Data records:
━━━━━━━━━━
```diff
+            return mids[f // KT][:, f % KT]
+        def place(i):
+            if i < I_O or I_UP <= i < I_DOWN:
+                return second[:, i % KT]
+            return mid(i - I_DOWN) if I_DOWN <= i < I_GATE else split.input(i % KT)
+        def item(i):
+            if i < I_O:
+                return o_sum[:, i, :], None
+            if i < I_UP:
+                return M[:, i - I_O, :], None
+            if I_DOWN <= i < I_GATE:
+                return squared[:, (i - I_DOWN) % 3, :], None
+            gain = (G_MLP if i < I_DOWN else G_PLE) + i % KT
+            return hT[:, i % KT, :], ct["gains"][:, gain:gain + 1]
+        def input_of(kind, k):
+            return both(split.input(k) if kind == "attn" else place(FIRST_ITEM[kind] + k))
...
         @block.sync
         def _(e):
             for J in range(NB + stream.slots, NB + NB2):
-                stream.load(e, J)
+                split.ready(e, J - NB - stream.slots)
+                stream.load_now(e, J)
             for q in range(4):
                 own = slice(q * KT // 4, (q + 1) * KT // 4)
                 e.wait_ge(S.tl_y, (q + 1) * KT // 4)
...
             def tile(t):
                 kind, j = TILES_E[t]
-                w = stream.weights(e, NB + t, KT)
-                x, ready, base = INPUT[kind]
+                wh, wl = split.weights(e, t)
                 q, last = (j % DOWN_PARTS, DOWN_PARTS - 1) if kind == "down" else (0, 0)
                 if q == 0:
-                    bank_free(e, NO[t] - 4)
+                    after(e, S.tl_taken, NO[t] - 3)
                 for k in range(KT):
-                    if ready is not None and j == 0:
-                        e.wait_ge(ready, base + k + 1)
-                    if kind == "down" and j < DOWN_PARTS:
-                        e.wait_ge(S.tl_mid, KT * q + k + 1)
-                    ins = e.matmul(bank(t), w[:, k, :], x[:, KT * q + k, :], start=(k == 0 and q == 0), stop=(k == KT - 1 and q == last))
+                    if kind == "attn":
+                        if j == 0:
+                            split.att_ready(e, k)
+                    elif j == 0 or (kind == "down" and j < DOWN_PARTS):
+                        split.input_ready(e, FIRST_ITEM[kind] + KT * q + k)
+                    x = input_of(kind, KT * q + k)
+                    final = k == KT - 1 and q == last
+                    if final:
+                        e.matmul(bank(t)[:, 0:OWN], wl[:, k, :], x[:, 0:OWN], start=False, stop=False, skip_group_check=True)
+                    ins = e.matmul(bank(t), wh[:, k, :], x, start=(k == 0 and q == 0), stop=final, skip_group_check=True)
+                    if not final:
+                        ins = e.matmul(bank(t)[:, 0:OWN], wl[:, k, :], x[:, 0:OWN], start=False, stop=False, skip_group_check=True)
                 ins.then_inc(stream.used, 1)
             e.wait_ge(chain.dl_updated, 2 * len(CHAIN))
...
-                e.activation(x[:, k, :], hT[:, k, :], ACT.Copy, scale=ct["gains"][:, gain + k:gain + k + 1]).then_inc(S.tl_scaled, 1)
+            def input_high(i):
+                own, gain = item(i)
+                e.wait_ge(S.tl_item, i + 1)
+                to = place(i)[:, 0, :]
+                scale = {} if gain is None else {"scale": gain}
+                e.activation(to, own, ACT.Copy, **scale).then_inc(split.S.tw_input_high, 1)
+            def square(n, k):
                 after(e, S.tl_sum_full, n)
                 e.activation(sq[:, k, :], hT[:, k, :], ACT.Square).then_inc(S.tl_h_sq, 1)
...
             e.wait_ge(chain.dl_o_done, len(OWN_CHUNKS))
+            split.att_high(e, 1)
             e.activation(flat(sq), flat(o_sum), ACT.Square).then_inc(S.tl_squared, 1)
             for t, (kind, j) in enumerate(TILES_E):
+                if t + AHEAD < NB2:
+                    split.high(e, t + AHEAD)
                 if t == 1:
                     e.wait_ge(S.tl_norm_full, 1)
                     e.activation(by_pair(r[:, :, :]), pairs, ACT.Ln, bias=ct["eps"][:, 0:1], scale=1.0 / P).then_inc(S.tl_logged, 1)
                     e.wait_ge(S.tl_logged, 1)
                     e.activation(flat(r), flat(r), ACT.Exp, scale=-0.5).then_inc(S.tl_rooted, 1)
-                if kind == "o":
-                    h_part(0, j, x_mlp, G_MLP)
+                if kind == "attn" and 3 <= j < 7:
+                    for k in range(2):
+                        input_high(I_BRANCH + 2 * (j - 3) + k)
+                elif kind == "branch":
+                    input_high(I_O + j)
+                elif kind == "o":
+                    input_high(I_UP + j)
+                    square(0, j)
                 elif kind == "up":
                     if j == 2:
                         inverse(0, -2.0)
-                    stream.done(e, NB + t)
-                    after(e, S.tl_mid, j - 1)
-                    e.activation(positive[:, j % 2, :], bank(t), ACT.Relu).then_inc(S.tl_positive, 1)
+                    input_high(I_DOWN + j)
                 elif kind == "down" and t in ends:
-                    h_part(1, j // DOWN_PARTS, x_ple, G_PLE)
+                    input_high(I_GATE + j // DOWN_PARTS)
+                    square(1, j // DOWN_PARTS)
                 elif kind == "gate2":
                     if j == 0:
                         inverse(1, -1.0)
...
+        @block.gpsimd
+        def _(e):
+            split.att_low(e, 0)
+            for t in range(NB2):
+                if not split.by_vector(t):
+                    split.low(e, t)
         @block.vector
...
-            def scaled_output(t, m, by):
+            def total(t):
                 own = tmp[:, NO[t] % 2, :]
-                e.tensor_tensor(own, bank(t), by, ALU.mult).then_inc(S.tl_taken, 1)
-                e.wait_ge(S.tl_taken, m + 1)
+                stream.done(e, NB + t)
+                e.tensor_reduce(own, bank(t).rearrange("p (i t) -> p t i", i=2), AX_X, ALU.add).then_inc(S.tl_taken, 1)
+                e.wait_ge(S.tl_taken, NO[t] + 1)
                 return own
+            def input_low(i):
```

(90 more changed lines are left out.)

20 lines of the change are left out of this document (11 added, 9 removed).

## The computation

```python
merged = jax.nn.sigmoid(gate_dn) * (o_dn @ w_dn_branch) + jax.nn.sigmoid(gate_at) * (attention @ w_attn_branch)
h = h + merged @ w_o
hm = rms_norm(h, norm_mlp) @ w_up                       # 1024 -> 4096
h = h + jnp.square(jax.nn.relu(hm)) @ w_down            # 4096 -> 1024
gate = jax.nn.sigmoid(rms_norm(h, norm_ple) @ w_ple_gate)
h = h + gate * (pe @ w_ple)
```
━━━━━━━━━━
▸ Task prompt: The lines to return are those with the string "after" in them; copy each from the entries above.

▸ Problem solution:
+                    after(e, S.tl_taken, NO[t] - 3)
                 after(e, S.tl_sum_full, n)
-                    after(e, S.tl_mid, j - 1)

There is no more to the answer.